Records provided:
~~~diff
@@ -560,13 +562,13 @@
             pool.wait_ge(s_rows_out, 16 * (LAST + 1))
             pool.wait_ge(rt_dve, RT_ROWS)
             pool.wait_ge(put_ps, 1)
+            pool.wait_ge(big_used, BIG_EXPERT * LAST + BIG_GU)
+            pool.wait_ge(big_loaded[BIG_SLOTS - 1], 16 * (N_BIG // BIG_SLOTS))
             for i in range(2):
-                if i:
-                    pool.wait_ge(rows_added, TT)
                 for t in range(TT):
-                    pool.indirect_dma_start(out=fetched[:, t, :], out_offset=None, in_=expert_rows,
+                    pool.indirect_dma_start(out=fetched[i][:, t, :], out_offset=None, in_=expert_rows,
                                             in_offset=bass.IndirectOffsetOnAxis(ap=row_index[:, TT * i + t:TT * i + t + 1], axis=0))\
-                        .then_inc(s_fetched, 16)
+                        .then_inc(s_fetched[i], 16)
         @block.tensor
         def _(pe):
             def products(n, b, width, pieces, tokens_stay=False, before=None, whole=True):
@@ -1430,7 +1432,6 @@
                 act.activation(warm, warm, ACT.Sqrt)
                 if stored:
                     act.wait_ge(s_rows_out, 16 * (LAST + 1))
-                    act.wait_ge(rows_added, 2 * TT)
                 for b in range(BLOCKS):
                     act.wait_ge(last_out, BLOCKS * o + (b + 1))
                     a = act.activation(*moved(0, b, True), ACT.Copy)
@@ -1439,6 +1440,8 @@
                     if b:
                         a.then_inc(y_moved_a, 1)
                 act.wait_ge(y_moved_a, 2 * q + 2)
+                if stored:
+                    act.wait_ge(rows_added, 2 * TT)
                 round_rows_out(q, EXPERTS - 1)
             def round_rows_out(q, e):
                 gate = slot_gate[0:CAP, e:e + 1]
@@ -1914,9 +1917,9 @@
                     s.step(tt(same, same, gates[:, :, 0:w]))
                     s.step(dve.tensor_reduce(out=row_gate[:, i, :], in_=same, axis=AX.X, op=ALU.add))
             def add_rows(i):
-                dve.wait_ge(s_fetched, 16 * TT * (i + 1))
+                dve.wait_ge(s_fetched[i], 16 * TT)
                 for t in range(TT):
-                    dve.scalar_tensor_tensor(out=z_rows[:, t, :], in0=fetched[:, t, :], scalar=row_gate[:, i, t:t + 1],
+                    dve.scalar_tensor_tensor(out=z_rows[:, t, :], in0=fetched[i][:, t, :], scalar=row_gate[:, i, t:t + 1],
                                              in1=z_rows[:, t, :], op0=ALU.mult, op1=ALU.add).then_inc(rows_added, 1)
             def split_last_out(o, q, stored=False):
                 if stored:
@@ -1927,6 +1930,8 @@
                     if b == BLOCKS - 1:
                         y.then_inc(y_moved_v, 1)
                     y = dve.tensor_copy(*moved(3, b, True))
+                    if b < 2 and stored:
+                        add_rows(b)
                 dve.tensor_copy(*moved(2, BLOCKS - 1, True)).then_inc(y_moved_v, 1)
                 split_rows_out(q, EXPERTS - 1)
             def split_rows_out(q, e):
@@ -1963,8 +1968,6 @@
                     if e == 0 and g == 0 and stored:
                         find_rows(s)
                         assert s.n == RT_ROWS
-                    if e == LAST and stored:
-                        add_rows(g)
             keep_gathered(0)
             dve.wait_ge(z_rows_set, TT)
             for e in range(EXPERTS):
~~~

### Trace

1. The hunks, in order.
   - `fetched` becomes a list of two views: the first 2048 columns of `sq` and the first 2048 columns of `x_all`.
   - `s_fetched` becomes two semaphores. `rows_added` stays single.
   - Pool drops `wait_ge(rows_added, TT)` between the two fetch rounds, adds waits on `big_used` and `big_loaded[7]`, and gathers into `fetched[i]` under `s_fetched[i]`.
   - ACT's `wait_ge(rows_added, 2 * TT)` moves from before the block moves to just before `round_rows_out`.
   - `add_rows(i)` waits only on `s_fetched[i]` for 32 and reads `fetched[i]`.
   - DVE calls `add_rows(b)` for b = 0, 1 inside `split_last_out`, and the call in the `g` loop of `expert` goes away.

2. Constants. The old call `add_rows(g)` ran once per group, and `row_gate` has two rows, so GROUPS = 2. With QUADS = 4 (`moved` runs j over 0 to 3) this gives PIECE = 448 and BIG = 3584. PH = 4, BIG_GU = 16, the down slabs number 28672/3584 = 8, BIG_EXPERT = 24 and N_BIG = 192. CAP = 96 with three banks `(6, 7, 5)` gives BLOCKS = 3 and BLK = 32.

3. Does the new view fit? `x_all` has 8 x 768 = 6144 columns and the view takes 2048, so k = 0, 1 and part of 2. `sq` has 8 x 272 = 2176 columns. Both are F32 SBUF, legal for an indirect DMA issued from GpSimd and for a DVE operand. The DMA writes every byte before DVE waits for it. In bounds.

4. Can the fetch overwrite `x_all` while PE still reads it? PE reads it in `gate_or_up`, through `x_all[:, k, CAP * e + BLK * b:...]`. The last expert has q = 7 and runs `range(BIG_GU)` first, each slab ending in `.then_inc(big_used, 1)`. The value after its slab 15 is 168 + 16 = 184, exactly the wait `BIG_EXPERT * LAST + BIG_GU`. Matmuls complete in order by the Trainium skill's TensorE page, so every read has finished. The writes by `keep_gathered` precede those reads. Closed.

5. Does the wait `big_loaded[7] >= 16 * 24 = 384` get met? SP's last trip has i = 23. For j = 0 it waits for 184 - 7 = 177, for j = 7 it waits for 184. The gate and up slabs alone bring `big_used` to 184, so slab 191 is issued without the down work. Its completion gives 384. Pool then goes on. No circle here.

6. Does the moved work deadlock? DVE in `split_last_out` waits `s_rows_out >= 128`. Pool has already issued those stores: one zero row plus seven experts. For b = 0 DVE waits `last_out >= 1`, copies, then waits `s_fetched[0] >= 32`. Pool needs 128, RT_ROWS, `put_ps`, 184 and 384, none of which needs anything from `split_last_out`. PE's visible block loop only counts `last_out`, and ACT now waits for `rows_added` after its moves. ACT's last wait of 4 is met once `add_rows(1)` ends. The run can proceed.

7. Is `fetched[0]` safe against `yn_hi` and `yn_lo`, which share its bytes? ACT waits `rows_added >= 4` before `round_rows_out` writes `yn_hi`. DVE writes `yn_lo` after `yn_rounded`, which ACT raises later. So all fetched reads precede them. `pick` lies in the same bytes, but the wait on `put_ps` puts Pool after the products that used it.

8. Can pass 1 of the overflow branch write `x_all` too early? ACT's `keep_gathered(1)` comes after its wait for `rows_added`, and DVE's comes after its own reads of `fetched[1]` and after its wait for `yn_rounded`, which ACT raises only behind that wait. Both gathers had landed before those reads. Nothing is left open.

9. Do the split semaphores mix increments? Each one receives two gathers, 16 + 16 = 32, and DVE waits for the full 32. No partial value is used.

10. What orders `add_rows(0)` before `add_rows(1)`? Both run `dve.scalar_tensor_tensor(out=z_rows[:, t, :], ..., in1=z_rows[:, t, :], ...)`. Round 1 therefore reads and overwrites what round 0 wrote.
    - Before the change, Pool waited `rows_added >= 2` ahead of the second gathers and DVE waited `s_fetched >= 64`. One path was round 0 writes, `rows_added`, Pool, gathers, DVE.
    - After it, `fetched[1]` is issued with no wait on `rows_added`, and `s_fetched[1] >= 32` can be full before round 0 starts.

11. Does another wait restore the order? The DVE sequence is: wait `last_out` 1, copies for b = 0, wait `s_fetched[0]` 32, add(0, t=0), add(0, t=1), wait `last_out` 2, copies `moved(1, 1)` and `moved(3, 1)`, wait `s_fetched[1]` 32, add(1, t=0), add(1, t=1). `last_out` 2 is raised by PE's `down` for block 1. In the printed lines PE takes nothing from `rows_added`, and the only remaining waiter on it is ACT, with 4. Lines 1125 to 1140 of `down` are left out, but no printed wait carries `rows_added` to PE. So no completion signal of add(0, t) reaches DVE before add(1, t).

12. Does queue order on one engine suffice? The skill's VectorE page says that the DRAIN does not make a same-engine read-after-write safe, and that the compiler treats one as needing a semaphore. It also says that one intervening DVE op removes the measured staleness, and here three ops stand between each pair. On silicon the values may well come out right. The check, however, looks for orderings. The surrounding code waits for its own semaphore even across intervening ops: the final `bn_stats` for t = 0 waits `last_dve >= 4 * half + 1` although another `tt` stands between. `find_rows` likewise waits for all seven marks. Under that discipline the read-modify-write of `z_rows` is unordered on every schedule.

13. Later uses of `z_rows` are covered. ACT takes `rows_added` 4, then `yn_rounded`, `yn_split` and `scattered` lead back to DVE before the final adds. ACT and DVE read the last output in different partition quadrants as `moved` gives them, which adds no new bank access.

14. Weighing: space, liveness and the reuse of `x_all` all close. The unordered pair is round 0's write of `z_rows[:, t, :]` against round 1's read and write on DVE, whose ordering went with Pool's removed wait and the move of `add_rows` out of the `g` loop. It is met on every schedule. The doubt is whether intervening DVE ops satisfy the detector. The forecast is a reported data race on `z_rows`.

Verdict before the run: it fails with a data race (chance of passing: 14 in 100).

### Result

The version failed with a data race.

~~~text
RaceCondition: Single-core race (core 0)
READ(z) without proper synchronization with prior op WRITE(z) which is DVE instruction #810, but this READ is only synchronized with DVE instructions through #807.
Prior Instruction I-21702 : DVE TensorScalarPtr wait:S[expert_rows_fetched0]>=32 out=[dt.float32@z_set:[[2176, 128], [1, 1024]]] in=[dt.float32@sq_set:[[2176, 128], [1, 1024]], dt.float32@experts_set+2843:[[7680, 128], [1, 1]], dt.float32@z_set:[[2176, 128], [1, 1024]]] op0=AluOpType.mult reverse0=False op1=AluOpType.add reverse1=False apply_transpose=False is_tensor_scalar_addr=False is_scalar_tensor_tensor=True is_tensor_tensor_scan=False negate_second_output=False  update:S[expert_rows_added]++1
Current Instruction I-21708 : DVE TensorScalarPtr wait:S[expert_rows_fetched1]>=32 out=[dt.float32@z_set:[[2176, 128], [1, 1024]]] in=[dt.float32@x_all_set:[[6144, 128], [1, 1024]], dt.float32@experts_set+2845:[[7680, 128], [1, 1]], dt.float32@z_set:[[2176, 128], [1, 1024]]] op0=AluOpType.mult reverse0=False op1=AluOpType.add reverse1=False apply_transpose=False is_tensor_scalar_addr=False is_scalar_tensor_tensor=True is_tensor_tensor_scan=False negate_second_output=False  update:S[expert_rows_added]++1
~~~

Directions: Write out exactly the lines from the line holding "14. Weighing: space, liveness" through the last line of the data, and nothing besides those lines.

Exercise answer:
14. Weighing: space, liveness and the reuse of `x_all` all close. The unordered pair is round 0's write of `z_rows[:, t, :]` against round 1's read and write on DVE, whose ordering went with Pool's removed wait and the move of `add_rows` out of the `g` loop. It is met on every schedule. The doubt is whether intervening DVE ops satisfy the detector. The forecast is a reported data race on `z_rows`.

Verdict before the run: it fails with a data race (chance of passing: 14 in 100).

### Result

The version failed with a data race.

~~~text
RaceCondition: Single-core race (core 0)
READ(z) without proper synchronization with prior op WRITE(z) which is DVE instruction #810, but this READ is only synchronized with DVE instructions through #807.
Prior Instruction I-21702 : DVE TensorScalarPtr wait:S[expert_rows_fetched0]>=32 out=[dt.float32@z_set:[[2176, 128], [1, 1024]]] in=[dt.float32@sq_set:[[2176, 128], [1, 1024]], dt.float32@experts_set+2843:[[7680, 128], [1, 1]], dt.float32@z_set:[[2176, 128], [1, 1024]]] op0=AluOpType.mult reverse0=False op1=AluOpType.add reverse1=False apply_transpose=False is_tensor_scalar_addr=False is_scalar_tensor_tensor=True is_tensor_tensor_scan=False negate_second_output=False  update:S[expert_rows_added]++1
Current Instruction I-21708 : DVE TensorScalarPtr wait:S[expert_rows_fetched1]>=32 out=[dt.float32@z_set:[[2176, 128], [1, 1024]]] in=[dt.float32@x_all_set:[[6144, 128], [1, 1024]], dt.float32@experts_set+2845:[[7680, 128], [1, 1]], dt.float32@z_set:[[2176, 128], [1, 1024]]] op0=AluOpType.mult reverse0=False op1=AluOpType.add reverse1=False apply_transpose=False is_tensor_scalar_addr=False is_scalar_tensor_tensor=True is_tensor_tensor_scan=False negate_second_output=False  update:S[expert_rows_added]++1
~~~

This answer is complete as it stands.